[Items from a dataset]
┌────────

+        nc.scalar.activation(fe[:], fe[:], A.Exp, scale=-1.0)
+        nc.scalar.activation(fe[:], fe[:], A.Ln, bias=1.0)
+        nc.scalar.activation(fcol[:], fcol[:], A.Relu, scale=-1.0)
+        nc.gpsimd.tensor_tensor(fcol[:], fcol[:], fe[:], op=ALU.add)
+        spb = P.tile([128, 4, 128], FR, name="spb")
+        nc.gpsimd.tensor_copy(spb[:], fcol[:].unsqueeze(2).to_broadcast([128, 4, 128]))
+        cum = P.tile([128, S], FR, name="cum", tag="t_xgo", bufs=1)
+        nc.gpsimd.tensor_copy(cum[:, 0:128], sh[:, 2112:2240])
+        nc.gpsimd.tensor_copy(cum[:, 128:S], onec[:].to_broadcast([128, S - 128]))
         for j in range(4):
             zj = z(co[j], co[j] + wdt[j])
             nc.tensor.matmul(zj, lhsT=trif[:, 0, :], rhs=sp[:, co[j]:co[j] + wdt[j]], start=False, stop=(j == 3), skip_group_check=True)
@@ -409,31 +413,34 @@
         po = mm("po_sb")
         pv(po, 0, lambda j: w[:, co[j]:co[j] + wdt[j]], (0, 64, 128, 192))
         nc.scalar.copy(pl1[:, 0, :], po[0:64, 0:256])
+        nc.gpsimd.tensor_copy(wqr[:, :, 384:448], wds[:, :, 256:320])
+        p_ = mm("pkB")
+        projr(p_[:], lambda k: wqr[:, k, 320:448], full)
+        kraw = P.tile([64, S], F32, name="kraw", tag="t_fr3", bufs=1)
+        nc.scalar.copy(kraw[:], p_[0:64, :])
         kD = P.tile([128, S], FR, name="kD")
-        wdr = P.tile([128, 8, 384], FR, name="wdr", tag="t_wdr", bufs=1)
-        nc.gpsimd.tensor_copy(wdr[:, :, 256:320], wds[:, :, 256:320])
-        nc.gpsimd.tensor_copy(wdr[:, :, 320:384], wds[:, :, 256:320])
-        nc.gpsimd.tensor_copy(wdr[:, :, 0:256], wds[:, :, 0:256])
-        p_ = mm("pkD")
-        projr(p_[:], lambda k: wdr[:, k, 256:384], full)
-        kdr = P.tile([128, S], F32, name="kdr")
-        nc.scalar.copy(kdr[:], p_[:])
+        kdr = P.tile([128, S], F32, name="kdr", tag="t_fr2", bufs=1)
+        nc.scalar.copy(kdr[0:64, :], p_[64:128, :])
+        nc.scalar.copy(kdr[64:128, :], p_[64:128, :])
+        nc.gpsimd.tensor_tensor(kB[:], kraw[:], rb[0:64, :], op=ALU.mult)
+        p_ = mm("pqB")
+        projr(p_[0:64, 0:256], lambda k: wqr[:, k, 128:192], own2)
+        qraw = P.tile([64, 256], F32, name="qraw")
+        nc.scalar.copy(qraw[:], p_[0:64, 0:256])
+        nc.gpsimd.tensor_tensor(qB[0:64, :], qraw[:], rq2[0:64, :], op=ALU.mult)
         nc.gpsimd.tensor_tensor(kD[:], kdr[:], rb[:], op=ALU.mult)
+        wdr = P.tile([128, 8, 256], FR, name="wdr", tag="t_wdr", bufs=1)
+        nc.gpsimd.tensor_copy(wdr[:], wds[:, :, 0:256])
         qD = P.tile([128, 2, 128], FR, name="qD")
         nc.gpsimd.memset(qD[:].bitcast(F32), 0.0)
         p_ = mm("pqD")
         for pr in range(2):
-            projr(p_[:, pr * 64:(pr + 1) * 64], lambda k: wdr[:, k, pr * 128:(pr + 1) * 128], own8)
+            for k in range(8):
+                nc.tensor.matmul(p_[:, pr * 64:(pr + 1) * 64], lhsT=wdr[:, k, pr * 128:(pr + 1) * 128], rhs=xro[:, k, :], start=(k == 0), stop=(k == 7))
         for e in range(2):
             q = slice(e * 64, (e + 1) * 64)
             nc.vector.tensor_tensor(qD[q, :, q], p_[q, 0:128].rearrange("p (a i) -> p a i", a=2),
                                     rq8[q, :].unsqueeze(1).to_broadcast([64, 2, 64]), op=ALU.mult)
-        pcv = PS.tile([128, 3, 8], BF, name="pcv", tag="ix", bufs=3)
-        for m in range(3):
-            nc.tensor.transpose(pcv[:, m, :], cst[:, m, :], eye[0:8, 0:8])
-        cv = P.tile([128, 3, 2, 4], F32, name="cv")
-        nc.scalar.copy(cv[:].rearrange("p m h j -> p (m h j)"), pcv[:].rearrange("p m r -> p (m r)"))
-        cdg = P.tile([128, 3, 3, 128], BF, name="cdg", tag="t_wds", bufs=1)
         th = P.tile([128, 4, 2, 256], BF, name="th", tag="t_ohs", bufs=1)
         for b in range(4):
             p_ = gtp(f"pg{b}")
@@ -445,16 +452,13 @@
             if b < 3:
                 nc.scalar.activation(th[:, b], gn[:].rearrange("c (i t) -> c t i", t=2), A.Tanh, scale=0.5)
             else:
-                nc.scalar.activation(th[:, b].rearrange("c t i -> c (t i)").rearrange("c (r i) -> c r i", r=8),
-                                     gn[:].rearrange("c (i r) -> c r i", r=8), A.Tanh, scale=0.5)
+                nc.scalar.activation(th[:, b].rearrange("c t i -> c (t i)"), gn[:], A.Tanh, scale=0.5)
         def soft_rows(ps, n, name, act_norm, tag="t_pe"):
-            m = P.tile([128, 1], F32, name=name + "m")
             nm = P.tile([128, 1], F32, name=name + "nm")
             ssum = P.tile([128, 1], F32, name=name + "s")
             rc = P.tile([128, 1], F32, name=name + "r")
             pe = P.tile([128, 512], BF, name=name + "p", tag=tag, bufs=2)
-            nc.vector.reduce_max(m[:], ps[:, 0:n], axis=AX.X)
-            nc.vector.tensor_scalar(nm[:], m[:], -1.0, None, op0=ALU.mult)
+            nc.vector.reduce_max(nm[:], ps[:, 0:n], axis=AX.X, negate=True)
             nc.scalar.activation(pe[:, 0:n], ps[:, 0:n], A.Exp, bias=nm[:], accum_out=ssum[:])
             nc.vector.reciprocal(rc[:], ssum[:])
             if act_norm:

└────────

REQUIRED ACTION –
Each line above that holds the string "matmul" should be copied and shown.

THE COMPLETED TASK –
             nc.tensor.matmul(zj, lhsT=trif[:, 0, :], rhs=sp[:, co[j]:co[j] + wdt[j]], start=False, stop=(j == 3), skip_group_check=True)
+                nc.tensor.matmul(p_[:, pr * 64:(pr + 1) * 64], lhsT=wdr[:, k, pr * 128:(pr + 1) * 128], rhs=xro[:, k, :], start=(k == 0), stop=(k == 7))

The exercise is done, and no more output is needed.